%%
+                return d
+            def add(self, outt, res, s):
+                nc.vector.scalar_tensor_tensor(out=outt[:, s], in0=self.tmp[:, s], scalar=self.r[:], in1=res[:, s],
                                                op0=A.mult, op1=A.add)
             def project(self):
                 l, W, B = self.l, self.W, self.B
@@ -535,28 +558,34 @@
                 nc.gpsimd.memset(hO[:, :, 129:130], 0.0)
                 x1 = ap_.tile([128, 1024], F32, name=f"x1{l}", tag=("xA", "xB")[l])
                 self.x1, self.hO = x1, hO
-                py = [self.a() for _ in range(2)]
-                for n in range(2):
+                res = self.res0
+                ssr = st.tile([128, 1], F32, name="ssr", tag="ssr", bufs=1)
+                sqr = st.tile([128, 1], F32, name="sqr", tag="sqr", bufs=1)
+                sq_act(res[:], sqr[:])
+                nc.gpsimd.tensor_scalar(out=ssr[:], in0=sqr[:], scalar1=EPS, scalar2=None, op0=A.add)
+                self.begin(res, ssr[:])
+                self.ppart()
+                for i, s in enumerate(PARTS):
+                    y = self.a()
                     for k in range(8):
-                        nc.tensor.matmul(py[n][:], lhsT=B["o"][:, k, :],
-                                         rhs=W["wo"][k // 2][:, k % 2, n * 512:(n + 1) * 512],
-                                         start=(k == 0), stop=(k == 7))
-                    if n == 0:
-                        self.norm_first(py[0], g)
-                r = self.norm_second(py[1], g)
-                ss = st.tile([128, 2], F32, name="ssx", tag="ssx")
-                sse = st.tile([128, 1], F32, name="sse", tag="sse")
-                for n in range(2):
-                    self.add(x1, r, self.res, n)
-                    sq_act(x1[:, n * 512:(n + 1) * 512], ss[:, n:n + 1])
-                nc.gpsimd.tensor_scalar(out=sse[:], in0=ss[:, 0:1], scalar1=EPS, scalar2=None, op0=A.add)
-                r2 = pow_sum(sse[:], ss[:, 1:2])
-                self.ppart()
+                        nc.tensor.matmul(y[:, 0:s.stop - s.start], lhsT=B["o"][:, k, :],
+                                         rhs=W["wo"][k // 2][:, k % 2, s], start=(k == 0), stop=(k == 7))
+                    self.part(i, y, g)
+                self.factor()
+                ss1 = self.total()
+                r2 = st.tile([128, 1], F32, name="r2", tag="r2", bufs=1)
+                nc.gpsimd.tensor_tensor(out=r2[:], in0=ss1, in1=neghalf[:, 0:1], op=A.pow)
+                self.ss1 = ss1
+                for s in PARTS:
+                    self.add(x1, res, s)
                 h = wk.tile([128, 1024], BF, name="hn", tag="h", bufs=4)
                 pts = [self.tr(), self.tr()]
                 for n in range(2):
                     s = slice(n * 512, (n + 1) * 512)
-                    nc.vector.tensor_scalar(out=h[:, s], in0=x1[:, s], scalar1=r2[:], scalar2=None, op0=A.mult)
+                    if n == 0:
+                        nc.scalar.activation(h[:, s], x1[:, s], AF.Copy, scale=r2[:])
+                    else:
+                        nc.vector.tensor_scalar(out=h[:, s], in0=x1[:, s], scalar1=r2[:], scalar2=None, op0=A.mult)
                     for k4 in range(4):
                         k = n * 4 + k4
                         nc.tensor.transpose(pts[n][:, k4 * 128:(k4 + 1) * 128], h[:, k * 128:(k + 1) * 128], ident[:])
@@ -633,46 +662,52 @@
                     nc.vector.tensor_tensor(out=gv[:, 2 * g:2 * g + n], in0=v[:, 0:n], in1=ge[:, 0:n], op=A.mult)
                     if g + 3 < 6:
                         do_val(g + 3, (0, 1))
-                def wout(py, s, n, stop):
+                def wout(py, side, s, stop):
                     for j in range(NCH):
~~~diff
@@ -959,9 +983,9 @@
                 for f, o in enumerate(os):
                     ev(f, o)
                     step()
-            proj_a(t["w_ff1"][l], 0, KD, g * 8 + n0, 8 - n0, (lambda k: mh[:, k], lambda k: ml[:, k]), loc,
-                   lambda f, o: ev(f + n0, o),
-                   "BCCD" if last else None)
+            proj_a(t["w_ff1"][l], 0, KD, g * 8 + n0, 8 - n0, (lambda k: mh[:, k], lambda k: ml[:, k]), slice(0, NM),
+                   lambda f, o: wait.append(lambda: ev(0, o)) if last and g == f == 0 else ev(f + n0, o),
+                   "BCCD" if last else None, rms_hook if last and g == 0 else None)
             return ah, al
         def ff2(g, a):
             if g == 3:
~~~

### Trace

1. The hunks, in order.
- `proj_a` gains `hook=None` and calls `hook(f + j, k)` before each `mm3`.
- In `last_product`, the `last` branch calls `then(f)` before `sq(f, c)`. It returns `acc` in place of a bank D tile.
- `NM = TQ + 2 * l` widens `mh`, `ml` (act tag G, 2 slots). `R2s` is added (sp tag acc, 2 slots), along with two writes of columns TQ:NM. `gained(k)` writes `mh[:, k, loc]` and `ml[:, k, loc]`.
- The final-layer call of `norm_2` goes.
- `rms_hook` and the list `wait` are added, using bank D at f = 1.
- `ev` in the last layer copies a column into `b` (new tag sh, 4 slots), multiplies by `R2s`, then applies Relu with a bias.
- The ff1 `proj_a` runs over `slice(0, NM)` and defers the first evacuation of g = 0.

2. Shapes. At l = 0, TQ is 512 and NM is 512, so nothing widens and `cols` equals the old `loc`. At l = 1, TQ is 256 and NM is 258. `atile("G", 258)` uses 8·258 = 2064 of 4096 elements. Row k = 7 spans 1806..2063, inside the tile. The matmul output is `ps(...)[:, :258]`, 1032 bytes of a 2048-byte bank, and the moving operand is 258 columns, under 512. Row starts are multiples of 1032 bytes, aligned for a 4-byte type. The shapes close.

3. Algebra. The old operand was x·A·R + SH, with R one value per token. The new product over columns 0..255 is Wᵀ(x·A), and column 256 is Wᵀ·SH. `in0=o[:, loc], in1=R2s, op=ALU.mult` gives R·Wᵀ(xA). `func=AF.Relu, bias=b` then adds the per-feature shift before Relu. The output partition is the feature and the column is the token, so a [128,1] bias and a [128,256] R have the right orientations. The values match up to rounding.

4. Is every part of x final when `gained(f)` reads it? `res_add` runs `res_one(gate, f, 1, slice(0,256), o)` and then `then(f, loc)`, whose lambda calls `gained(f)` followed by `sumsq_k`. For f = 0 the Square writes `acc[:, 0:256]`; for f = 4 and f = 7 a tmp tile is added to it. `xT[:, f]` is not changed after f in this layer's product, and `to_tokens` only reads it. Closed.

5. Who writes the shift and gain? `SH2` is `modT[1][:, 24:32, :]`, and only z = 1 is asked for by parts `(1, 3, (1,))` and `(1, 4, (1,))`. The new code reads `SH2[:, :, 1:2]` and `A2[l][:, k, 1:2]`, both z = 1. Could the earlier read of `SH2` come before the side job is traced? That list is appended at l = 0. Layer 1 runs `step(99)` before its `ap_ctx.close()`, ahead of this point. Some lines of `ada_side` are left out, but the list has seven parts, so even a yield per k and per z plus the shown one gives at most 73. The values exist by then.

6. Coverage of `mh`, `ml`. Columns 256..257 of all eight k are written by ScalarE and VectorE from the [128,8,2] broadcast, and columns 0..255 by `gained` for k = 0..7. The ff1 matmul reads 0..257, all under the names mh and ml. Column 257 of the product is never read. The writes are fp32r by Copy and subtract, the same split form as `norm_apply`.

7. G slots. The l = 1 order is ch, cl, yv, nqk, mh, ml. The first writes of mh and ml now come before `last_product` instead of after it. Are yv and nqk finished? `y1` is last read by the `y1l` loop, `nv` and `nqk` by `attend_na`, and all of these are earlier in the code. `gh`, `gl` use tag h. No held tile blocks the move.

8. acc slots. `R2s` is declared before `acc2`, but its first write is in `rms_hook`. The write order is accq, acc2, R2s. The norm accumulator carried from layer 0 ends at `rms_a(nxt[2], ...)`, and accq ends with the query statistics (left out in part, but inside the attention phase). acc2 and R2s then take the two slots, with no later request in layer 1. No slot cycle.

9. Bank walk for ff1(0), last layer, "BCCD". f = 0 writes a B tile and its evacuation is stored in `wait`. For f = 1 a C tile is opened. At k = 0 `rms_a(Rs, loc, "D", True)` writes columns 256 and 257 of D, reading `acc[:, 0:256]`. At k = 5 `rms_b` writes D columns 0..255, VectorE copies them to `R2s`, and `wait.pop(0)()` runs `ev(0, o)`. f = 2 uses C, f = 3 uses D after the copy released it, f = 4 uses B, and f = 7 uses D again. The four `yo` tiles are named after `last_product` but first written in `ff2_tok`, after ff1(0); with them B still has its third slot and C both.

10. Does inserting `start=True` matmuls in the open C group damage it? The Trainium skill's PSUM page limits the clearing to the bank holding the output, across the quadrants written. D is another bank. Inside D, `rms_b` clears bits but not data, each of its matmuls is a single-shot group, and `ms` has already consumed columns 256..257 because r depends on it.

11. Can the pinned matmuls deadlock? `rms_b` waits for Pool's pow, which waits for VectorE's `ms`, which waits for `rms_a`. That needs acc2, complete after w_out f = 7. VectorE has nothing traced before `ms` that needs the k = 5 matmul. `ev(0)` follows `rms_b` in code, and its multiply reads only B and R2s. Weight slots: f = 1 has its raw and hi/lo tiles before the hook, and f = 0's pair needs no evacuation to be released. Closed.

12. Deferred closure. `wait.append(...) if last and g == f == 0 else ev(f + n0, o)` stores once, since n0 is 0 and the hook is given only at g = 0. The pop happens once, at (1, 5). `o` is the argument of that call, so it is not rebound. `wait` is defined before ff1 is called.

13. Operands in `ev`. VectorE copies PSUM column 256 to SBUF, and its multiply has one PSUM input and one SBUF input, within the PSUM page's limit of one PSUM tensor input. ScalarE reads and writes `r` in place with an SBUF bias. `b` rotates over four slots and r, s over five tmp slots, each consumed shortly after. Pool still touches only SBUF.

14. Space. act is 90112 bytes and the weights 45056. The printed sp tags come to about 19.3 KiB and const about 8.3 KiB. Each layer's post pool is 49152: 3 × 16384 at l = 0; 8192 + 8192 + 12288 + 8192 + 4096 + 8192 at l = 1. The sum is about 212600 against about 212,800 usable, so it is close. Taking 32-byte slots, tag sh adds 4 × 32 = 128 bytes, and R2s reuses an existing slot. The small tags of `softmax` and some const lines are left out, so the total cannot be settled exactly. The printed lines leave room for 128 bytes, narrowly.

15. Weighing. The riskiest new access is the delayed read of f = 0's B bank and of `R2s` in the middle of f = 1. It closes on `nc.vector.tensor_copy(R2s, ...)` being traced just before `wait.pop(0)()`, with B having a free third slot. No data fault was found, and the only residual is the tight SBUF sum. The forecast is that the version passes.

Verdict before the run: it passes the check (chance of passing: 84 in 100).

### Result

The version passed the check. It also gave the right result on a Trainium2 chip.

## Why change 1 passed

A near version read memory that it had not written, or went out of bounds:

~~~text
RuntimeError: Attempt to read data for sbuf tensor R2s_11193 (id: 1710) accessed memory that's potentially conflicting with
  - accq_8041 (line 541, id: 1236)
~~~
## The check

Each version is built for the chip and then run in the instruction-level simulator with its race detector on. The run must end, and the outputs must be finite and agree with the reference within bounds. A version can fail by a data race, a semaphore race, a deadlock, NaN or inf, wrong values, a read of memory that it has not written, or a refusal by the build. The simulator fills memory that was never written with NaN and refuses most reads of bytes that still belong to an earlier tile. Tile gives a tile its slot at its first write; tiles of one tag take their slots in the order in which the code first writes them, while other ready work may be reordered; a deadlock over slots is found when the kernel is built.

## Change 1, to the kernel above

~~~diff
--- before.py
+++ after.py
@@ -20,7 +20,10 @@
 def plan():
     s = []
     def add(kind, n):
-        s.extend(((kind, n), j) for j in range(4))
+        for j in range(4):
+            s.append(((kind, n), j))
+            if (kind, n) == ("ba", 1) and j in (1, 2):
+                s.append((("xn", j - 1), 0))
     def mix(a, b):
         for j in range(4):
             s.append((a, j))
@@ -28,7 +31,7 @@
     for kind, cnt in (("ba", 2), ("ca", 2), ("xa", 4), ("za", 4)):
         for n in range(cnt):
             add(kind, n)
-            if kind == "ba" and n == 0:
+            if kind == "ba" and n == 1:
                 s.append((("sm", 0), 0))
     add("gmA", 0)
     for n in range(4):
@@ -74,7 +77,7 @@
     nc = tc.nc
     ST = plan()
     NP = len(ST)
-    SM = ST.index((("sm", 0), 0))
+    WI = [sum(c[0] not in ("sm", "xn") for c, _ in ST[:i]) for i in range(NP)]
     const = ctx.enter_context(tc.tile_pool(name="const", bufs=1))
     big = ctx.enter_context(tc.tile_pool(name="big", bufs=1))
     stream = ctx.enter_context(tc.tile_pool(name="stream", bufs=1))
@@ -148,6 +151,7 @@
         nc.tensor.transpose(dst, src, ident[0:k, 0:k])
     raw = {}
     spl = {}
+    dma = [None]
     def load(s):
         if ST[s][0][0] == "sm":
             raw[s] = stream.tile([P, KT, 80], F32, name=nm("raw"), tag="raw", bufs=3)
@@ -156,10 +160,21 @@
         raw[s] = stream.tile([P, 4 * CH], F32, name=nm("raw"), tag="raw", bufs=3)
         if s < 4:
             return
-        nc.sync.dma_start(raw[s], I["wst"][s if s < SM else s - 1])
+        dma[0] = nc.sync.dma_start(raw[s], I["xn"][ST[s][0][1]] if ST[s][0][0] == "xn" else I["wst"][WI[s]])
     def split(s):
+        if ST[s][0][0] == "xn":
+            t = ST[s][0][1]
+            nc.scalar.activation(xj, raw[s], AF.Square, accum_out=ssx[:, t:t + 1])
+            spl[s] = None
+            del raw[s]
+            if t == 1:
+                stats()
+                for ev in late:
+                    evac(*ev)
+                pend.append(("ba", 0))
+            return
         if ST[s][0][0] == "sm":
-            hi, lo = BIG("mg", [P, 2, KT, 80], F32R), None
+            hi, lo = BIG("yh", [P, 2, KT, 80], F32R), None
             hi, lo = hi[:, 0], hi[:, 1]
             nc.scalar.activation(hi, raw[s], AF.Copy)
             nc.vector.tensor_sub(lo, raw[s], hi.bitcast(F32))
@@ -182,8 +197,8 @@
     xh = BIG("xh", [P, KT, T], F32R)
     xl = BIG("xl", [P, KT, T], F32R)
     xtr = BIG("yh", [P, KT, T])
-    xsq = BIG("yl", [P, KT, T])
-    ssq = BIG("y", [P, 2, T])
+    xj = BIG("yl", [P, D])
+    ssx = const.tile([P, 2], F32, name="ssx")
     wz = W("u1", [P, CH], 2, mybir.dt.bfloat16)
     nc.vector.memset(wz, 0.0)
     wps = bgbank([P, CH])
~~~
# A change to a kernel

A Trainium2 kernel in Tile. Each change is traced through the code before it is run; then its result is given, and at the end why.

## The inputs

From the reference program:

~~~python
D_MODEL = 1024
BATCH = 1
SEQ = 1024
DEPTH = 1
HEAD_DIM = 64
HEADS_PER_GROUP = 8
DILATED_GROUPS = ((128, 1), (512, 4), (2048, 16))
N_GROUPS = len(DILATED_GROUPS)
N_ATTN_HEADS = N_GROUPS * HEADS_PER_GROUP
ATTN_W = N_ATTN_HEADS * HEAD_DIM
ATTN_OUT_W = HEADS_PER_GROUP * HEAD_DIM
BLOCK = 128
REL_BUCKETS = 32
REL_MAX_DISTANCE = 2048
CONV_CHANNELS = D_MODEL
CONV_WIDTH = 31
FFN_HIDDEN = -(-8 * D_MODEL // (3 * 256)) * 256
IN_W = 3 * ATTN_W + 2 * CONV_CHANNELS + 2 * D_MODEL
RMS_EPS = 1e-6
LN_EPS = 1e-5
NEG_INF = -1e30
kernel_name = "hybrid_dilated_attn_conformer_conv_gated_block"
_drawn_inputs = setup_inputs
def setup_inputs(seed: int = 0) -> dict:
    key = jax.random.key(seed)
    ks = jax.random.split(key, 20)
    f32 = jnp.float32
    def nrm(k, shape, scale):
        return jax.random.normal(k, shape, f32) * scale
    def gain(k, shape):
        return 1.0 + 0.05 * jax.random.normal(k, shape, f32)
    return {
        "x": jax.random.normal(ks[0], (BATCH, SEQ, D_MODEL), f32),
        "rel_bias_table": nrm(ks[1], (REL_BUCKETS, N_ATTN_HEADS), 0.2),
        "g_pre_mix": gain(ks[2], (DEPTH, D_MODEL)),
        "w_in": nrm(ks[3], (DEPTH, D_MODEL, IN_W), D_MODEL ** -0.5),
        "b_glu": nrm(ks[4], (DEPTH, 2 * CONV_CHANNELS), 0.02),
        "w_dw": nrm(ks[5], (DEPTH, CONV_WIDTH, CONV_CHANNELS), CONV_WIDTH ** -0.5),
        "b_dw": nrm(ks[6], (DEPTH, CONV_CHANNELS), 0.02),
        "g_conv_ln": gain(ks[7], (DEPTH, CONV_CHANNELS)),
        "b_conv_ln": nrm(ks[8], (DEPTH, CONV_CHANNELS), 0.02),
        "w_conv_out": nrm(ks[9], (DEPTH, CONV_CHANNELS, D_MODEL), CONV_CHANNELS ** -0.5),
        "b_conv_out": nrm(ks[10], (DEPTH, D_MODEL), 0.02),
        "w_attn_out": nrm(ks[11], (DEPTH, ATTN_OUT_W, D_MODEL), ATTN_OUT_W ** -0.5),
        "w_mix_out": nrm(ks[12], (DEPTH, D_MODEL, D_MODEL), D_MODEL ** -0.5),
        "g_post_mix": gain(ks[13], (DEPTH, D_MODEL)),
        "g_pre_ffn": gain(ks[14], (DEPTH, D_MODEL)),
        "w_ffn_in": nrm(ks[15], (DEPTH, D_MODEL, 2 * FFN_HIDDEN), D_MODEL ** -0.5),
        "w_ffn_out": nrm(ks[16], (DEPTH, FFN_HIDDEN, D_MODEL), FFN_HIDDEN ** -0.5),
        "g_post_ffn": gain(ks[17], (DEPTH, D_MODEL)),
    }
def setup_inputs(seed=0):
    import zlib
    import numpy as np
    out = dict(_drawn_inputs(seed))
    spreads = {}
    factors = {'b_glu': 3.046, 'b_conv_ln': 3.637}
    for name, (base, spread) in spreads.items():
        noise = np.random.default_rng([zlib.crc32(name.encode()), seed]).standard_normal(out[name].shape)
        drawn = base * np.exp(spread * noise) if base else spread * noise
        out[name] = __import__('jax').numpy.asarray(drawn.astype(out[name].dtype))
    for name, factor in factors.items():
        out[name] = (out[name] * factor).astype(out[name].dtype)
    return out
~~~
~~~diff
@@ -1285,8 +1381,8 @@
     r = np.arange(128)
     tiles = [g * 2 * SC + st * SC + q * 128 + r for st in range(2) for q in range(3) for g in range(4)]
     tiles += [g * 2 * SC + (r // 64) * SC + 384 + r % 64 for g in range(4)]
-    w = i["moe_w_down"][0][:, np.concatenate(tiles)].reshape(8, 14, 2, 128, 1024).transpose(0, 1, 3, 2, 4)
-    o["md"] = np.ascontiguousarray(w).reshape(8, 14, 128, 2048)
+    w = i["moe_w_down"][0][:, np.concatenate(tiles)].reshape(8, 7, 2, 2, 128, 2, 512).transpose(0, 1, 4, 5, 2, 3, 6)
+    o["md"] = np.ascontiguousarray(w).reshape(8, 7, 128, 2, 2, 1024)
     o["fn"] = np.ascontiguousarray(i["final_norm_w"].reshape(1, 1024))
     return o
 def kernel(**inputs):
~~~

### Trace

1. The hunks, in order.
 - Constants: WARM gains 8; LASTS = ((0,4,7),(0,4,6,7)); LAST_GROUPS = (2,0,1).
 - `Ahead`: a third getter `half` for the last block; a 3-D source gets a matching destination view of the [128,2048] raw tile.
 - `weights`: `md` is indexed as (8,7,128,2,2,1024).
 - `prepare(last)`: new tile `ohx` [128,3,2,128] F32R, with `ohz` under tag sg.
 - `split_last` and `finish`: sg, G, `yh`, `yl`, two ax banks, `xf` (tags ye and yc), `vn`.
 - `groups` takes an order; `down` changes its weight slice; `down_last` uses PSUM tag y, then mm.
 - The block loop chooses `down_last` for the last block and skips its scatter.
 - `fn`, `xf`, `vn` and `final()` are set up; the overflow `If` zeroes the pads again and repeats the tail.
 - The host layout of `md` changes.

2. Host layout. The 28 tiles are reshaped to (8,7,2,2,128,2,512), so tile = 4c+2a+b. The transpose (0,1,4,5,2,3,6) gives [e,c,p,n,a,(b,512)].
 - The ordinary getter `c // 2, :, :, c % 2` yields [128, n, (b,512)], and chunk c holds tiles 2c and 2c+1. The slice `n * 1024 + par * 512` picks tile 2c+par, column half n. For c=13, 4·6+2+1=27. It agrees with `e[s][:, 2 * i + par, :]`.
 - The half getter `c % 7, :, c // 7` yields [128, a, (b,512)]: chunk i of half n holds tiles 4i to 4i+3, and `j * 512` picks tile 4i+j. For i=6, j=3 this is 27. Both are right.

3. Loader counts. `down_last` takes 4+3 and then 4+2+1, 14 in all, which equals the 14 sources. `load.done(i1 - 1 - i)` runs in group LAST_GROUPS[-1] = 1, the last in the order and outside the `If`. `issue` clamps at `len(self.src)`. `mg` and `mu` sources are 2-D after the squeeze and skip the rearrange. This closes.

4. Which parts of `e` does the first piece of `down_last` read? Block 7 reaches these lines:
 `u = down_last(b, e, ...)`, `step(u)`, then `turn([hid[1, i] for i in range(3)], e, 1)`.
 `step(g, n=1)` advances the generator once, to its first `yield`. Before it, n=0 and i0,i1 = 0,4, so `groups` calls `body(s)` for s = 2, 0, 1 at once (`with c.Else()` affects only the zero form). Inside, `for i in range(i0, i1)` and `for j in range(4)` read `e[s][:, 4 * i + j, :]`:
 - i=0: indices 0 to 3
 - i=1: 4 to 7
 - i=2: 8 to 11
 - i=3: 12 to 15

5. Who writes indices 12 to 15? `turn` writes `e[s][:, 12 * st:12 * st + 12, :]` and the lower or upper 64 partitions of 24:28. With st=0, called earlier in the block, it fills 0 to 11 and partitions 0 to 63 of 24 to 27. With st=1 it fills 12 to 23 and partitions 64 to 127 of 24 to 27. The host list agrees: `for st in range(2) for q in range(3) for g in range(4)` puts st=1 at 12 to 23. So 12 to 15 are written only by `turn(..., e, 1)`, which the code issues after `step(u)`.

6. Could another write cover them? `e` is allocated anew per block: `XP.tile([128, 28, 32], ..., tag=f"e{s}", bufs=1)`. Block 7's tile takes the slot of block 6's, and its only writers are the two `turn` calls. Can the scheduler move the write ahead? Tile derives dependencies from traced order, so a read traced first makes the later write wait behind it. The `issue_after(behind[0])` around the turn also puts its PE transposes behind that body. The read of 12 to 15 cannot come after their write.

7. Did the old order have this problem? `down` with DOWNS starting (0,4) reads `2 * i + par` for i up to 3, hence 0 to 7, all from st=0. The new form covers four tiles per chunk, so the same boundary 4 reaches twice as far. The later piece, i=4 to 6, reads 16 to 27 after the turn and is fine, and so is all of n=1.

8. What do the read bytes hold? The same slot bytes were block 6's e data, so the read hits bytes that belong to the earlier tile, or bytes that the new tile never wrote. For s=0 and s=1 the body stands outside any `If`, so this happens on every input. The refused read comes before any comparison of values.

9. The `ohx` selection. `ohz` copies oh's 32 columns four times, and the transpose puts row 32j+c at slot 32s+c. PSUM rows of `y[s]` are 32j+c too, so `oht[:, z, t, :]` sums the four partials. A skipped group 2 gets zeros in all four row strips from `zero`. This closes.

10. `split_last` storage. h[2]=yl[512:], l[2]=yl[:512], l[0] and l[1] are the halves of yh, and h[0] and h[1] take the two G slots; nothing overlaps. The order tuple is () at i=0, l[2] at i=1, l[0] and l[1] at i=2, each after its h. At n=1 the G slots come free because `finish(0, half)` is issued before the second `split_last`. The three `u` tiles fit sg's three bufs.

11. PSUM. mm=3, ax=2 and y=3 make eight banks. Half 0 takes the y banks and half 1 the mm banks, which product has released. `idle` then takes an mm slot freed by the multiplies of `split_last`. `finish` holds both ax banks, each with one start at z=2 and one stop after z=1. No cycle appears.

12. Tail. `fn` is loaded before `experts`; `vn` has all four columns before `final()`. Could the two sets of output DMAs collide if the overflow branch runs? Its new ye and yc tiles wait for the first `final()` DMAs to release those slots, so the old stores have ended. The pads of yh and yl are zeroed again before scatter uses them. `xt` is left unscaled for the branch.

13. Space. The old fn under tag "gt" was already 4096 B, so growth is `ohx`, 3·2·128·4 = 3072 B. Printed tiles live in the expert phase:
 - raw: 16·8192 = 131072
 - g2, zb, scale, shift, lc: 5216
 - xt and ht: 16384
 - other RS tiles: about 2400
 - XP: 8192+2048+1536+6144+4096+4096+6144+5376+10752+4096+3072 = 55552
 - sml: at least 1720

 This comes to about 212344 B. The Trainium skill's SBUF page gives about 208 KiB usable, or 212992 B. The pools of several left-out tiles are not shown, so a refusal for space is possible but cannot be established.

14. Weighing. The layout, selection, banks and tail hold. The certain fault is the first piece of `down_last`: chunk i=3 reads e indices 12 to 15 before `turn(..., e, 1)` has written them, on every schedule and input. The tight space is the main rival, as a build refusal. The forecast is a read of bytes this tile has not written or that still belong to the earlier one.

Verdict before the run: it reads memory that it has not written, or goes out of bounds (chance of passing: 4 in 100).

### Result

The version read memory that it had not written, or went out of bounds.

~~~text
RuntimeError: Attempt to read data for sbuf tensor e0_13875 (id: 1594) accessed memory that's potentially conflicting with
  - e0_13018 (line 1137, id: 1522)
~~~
%%
# Try it
Given the records above, return exactly the lines starting at the line containing "4. Which parts" and ending at the line containing "5. Who writes indices", including both.

# Result below
4. Which parts of `e` does the first piece of `down_last` read? Block 7 reaches these lines:
 `u = down_last(b, e, ...)`, `step(u)`, then `turn([hid[1, i] for i in range(3)], e, 1)`.
 `step(g, n=1)` advances the generator once, to its first `yield`. Before it, n=0 and i0,i1 = 0,4, so `groups` calls `body(s)` for s = 2, 0, 1 at once (`with c.Else()` affects only the zero form). Inside, `for i in range(i0, i1)` and `for j in range(4)` read `e[s][:, 4 * i + j, :]`:
 - i=0: indices 0 to 3
 - i=1: 4 to 7
 - i=2: 8 to 11
 - i=3: 12 to 15

5. Who writes indices 12 to 15? `turn` writes `e[s][:, 12 * st:12 * st + 12, :]` and the lower or upper 64 partitions of 24:28. With st=0, called earlier in the block, it fills 0 to 11 and partitions 0 to 63 of 24 to 27. With st=1 it fills 12 to 23 and partitions 64 to 127 of 24 to 27. The host list agrees: `for st in range(2) for q in range(3) for g in range(4)` puts st=1 at 12 to 23. So 12 to 15 are written only by `turn(..., e, 1)`, which the code issues after `step(u)`.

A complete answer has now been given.